*Your instructions*
Here is the listing. Report each line in it that contains the string "numbers".

*The records*
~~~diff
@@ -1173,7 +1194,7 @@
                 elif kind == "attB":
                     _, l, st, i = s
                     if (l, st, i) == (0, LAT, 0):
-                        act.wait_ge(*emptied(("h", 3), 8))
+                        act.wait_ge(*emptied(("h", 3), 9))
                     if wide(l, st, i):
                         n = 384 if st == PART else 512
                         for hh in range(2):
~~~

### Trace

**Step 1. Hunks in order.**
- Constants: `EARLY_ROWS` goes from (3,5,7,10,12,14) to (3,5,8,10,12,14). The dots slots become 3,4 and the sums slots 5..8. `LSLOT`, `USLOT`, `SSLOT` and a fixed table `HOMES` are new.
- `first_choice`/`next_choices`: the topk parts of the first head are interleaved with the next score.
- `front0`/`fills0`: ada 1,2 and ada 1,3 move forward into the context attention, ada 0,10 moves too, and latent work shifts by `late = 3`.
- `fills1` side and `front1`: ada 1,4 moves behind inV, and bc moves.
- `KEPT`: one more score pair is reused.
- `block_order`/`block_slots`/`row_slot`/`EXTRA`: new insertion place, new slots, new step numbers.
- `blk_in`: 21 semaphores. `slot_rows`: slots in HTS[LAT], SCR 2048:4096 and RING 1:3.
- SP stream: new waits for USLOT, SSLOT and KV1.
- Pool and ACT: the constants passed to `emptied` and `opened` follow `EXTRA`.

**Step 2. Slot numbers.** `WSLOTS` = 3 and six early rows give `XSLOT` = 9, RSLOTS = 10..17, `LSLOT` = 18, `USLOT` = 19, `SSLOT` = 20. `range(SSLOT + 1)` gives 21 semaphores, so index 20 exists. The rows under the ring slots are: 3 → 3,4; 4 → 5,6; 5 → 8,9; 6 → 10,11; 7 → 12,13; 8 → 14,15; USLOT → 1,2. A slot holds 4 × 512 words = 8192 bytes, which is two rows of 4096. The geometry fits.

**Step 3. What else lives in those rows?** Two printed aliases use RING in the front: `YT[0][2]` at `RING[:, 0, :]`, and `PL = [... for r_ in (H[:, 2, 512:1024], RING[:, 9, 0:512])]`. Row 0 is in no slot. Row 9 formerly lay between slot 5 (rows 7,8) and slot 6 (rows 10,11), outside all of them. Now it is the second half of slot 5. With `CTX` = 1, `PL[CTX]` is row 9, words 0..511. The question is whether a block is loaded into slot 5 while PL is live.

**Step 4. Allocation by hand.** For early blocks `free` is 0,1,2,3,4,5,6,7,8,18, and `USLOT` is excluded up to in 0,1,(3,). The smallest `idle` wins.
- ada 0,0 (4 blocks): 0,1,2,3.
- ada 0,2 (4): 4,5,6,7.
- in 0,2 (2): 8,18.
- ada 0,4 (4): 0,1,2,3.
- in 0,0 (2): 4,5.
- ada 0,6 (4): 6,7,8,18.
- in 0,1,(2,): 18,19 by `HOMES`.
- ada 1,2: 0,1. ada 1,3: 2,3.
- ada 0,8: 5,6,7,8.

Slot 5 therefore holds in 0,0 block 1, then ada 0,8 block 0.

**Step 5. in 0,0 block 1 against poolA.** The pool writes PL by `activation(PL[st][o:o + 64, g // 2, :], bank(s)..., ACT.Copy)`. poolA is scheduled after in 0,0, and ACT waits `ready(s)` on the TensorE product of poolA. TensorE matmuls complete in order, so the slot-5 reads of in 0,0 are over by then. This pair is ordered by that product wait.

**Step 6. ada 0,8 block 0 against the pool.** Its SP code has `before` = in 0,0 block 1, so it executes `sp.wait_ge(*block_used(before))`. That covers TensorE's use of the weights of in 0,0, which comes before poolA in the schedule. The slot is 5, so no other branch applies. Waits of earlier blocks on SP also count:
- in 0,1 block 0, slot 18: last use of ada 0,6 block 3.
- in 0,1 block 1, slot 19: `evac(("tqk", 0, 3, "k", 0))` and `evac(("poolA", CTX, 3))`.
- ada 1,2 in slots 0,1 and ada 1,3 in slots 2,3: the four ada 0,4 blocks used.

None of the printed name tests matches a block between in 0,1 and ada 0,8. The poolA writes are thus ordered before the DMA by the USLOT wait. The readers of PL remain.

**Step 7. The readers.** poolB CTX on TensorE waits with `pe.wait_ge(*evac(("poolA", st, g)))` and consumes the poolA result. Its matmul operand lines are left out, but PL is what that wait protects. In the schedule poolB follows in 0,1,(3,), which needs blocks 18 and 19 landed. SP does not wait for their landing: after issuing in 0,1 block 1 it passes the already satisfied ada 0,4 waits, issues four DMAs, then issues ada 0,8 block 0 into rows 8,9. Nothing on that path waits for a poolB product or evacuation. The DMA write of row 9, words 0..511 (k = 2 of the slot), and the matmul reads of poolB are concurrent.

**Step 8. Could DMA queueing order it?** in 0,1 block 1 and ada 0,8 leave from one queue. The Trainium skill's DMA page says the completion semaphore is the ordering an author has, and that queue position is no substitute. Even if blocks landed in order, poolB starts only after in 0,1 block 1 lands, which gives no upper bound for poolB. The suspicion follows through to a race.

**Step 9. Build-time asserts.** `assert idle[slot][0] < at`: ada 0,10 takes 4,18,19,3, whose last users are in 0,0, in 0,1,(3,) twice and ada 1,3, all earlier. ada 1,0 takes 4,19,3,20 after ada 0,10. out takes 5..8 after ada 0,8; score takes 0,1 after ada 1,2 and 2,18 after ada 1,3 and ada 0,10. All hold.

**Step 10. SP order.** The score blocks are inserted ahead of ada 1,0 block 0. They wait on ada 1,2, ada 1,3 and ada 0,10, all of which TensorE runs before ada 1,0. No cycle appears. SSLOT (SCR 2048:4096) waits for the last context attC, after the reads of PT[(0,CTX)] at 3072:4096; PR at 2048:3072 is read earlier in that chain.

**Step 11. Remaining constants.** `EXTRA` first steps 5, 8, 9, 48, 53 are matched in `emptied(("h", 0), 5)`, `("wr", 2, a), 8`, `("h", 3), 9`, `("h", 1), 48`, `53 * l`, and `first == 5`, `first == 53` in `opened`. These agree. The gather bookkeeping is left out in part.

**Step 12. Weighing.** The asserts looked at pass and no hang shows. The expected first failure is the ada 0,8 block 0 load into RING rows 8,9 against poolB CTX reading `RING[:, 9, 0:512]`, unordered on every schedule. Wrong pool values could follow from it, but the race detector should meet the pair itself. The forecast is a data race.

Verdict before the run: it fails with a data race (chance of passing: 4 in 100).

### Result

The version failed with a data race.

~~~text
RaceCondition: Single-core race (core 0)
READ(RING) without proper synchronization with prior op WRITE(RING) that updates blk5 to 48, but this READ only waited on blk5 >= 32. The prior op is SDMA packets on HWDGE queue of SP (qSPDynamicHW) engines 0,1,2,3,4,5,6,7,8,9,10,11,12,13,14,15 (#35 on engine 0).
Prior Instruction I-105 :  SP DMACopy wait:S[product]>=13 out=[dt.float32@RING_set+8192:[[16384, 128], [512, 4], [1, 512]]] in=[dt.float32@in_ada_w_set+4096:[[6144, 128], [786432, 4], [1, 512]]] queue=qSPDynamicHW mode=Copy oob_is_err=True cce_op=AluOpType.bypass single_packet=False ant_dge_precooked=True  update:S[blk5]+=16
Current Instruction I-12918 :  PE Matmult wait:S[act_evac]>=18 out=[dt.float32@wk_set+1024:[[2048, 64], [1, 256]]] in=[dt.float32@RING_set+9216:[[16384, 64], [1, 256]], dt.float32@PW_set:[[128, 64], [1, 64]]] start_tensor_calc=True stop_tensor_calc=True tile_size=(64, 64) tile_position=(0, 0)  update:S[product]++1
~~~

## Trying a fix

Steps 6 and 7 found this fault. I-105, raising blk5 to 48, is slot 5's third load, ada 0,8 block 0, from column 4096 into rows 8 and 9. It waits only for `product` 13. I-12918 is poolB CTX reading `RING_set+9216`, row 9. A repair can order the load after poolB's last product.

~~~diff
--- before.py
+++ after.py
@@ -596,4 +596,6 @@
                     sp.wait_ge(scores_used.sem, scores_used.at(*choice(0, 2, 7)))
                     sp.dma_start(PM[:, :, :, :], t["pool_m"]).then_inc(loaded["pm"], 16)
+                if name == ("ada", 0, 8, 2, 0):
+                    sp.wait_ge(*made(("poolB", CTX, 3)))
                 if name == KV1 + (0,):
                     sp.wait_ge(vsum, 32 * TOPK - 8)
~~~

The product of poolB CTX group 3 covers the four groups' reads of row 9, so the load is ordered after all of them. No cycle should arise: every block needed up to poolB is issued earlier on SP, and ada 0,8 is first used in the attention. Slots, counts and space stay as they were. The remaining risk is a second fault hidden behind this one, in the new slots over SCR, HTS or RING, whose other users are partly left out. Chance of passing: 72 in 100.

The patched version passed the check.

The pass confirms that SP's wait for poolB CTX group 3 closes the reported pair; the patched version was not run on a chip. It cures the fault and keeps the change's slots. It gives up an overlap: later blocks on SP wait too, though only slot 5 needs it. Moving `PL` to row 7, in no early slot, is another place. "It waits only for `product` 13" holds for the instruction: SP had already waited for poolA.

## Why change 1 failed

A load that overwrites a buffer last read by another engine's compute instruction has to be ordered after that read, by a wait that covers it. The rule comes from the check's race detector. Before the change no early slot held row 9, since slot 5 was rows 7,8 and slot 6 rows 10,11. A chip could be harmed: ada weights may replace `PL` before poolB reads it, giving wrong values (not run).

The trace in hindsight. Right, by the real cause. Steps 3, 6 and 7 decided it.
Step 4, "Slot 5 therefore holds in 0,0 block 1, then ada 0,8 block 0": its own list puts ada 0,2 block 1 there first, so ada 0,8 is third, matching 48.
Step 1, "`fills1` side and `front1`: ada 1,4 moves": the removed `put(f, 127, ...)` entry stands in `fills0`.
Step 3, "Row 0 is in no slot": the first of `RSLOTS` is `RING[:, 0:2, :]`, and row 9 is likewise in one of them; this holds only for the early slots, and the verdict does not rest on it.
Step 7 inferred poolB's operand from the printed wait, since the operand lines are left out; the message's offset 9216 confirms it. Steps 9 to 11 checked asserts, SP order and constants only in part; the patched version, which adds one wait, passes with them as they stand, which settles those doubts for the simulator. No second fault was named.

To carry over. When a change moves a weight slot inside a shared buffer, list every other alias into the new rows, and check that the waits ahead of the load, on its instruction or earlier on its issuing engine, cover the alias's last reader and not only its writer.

*Your response*
- `block_order`/`block_slots`/`row_slot`/`EXTRA`: new insertion place, new slots, new step numbers.
**Step 2. Slot numbers.** `WSLOTS` = 3 and six early rows give `XSLOT` = 9, RSLOTS = 10..17, `LSLOT` = 18, `USLOT` = 19, `SSLOT` = 20. `range(SSLOT + 1)` gives 21 semaphores, so index 20 exists. The rows under the ring slots are: 3 → 3,4; 4 → 5,6; 5 → 8,9; 6 → 10,11; 7 → 12,13; 8 → 14,15; USLOT → 1,2. A slot holds 4 × 512 words = 8192 bytes, which is two rows of 4096. The geometry fits.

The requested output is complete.